[WORK REQUIRED]
When a line in the entries contains the word "engines", copy that line in full.

[RECORD EXTRACTS]
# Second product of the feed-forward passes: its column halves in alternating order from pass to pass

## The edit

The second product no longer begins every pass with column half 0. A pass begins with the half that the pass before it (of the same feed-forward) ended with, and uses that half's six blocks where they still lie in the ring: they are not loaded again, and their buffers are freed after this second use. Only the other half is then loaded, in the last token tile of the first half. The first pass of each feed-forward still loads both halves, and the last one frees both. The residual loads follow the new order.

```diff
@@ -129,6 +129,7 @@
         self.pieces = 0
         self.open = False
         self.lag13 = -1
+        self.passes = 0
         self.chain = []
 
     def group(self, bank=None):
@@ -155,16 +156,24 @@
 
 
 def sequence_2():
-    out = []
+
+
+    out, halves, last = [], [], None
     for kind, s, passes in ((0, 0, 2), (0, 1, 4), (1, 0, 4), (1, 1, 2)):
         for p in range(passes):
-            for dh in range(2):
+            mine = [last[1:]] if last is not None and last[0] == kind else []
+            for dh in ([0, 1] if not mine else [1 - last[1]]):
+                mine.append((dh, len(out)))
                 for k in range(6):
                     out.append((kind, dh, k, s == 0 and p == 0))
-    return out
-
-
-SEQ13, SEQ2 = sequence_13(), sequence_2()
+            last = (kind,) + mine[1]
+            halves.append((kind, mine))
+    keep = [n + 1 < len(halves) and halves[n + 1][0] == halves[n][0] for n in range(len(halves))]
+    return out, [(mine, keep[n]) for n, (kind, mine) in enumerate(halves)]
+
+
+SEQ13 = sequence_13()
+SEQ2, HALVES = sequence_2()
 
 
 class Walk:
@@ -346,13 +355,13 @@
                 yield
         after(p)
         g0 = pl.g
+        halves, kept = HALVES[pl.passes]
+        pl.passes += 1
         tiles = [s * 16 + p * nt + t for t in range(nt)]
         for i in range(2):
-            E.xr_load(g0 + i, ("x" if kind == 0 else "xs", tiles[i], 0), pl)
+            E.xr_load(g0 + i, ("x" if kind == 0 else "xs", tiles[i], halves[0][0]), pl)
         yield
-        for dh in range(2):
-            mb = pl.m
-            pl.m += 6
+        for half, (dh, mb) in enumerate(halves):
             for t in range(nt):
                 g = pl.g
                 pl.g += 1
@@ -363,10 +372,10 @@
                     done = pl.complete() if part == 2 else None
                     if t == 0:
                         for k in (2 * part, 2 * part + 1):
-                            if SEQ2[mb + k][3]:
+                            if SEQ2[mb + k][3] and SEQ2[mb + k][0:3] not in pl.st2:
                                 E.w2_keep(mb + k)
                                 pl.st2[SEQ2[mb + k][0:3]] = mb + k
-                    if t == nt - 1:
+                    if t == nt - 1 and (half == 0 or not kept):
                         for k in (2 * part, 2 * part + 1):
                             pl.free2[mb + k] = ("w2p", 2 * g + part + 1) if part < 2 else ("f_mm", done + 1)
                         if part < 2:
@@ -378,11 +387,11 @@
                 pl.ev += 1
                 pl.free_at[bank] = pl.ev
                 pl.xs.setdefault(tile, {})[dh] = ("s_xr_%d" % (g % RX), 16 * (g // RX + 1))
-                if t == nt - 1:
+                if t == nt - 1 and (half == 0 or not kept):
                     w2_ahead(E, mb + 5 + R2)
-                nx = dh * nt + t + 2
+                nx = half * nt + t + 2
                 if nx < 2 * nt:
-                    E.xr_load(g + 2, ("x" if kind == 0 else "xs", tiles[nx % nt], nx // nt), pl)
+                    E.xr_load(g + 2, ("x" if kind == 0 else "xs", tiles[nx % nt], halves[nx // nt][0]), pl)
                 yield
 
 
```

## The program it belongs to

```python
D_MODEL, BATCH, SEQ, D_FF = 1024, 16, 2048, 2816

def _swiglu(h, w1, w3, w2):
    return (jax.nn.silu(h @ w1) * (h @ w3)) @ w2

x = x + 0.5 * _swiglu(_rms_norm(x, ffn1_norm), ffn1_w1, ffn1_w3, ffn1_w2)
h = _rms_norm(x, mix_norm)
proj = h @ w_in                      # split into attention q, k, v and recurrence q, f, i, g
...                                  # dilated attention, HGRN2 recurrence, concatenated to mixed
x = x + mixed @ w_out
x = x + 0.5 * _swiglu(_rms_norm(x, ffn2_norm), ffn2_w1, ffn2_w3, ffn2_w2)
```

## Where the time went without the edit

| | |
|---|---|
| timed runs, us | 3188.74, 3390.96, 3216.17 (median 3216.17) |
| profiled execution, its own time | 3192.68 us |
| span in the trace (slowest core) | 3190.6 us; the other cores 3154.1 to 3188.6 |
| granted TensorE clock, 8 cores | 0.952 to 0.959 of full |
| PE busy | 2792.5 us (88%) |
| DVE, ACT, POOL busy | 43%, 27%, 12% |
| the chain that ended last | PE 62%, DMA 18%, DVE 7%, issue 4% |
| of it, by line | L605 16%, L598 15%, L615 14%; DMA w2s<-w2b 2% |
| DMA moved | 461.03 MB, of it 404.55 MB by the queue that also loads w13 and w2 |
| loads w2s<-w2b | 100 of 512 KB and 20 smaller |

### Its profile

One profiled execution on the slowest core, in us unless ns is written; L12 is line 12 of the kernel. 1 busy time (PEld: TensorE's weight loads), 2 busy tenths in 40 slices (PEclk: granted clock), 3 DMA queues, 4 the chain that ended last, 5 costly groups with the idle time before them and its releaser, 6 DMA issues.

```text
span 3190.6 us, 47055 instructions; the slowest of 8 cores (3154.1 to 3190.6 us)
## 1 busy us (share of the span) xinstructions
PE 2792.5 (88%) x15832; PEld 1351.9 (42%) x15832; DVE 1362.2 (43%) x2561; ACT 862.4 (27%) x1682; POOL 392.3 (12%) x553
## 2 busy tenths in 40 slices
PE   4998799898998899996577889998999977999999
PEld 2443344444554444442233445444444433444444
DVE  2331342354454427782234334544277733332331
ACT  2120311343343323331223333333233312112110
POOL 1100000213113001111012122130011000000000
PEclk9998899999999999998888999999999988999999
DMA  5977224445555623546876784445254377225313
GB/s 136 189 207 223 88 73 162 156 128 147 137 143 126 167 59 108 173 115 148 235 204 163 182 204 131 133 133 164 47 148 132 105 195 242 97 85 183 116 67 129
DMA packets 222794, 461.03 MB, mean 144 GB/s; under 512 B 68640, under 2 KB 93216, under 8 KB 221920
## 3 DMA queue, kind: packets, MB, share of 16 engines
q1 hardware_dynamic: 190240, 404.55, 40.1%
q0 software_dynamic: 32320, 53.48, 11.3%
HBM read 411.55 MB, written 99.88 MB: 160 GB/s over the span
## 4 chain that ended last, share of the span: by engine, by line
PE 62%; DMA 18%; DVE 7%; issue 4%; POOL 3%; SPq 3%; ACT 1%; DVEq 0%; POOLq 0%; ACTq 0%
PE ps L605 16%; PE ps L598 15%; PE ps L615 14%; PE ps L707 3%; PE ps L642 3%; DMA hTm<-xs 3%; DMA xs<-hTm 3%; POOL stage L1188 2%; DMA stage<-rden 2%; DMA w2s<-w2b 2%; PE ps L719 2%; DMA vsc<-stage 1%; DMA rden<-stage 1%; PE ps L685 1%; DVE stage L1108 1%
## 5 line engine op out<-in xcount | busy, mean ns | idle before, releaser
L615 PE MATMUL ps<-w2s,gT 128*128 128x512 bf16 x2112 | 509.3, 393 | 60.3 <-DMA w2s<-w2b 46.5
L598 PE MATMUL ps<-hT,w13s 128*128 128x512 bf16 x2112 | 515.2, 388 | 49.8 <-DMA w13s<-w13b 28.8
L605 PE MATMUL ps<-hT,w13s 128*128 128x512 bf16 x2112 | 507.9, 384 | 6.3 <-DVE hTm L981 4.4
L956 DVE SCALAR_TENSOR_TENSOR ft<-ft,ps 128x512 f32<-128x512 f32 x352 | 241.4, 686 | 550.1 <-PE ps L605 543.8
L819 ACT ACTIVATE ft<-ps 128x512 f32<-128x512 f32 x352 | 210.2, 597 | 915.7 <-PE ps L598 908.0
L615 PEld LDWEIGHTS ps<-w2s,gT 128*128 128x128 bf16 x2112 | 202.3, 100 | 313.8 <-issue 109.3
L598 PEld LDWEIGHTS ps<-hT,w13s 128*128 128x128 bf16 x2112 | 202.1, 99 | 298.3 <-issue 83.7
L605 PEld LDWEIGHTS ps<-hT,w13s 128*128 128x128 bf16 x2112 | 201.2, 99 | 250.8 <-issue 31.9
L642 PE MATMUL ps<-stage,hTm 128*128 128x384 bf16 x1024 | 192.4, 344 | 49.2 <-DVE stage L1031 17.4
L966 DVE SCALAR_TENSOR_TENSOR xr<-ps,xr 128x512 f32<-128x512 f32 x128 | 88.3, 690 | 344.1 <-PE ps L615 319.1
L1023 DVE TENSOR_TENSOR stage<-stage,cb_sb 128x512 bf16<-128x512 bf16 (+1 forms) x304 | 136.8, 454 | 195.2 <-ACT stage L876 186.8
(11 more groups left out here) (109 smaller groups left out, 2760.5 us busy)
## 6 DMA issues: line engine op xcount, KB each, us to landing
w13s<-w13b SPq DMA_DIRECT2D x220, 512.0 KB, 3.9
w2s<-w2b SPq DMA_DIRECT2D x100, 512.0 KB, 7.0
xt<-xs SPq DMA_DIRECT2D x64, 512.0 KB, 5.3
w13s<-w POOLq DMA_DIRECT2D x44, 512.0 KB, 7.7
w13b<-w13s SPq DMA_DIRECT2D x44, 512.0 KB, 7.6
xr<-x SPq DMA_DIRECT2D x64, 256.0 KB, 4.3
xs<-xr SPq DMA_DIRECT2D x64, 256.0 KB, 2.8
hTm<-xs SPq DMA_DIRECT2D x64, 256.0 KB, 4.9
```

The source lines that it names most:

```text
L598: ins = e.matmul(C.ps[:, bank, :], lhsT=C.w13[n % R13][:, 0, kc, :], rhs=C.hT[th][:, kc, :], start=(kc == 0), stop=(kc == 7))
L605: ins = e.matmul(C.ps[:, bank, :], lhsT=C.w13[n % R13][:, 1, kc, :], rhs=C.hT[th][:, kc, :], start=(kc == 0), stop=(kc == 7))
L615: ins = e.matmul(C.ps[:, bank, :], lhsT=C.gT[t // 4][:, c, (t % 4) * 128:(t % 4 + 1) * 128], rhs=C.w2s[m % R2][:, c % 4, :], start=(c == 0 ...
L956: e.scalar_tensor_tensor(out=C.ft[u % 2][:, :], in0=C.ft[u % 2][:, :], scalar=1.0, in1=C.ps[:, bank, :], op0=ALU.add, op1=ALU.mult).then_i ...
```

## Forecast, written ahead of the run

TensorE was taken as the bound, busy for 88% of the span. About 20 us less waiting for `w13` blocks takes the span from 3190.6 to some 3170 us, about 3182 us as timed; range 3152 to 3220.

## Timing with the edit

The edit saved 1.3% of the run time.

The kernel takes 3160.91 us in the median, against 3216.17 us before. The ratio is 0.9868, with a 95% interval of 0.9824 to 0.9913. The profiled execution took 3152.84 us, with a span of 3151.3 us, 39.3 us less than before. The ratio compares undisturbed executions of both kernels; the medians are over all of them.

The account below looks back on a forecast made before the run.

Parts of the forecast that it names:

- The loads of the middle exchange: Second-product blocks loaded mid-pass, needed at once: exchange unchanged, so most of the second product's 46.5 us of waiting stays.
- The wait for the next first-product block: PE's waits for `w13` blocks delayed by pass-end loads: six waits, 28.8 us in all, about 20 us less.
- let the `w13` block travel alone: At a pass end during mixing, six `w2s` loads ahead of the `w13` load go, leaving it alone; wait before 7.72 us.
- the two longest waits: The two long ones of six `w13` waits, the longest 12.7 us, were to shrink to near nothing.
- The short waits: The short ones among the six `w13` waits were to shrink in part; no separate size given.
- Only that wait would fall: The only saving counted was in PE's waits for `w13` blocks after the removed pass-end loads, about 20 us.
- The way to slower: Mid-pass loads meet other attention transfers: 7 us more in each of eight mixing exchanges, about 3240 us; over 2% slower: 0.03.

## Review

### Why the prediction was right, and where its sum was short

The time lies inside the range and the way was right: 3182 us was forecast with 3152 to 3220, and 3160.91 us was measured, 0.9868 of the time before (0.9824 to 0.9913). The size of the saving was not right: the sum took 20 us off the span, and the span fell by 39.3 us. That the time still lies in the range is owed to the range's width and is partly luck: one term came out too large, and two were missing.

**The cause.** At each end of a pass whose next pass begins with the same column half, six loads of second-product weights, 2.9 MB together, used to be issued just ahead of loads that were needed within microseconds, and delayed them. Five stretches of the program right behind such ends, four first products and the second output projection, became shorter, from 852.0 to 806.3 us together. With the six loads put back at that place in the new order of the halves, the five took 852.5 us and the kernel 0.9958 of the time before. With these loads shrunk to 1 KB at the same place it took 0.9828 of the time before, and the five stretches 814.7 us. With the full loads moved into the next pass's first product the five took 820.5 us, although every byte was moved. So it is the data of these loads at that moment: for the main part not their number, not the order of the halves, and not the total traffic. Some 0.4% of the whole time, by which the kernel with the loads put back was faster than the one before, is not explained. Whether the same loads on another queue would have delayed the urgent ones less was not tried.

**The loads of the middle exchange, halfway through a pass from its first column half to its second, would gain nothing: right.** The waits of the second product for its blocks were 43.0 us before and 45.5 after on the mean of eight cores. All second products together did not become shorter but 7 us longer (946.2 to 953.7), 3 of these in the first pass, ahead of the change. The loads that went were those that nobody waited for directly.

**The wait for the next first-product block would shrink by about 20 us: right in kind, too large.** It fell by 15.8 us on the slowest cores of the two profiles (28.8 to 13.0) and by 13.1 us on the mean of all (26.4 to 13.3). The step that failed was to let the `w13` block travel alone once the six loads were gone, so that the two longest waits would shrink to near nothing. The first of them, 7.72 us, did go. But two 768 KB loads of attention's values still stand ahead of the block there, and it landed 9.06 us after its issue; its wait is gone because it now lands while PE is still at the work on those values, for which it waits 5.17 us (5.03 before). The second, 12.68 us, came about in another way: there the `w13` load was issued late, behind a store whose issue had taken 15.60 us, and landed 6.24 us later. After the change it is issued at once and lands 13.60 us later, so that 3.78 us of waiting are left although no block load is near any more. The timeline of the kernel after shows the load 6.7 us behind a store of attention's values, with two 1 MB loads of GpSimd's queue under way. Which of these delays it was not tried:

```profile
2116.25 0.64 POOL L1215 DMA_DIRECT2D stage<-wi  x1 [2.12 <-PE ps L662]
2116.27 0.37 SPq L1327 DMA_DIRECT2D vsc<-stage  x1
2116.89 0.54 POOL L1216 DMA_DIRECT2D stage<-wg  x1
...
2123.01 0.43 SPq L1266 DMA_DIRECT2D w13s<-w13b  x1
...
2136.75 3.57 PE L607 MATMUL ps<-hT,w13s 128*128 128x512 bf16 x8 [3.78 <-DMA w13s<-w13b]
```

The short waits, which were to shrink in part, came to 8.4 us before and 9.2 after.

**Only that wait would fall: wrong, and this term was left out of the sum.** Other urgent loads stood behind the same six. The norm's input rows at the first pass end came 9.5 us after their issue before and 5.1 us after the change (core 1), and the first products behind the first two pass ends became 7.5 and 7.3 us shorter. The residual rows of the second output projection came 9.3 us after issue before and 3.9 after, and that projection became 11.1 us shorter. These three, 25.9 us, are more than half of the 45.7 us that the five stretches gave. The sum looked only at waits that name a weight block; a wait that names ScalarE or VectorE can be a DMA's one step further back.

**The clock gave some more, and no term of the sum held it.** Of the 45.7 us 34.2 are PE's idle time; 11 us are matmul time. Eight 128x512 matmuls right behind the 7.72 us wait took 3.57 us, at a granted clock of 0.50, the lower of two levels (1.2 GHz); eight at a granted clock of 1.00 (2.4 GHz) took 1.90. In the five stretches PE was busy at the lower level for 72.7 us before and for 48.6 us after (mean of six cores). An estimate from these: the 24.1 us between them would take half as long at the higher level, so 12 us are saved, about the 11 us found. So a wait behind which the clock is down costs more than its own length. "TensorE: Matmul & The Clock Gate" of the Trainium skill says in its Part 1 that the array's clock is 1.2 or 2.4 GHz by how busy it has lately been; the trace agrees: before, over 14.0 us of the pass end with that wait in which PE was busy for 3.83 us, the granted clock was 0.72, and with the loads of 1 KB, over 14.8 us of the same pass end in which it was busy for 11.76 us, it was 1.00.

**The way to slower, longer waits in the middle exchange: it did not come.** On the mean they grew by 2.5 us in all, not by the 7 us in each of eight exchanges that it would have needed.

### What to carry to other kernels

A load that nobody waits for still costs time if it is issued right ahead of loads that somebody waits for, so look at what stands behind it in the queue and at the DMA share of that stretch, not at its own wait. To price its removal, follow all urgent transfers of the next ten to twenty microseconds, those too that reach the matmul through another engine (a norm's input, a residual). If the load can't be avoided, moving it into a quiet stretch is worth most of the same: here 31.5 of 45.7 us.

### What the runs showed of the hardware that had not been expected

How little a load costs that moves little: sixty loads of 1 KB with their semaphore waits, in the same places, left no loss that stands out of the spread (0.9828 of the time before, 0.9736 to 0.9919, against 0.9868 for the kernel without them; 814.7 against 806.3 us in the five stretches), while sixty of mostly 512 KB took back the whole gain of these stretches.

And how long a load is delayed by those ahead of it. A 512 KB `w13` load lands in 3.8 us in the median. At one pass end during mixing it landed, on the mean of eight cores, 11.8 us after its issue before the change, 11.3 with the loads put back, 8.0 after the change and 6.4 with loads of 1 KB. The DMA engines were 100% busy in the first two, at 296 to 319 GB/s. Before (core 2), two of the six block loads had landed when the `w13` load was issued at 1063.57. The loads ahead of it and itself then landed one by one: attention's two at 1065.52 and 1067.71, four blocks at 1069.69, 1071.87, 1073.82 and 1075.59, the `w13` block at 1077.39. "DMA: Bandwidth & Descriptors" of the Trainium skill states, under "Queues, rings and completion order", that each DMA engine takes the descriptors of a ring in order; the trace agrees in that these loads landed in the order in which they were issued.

[TASK ANSWER]
## 3 DMA queue, kind: packets, MB, share of 16 engines
And how long a load is delayed by those ahead of it. A 512 KB `w13` load lands in 3.8 us in the median. At one pass end during mixing it landed, on the mean of eight cores, 11.8 us after its issue before the change, 11.3 with the loads put back, 8.0 after the change and 6.4 with loads of 1 KB. The DMA engines were 100% busy in the first two, at 296 to 319 GB/s. Before (core 2), two of the six block loads had landed when the `w13` load was issued at 1063.57. The loads ahead of it and itself then landed one by one: attention's two at 1065.52 and 1067.71, four blocks at 1069.69, 1071.87, 1073.82 and 1075.59, the `w13` block at 1077.39. "DMA: Bandwidth & Descriptors" of the Trainium skill states, under "Queues, rings and completion order", that each DMA engine takes the descriptors of a ring in order; the trace agrees in that these loads landed in the order in which they were issued.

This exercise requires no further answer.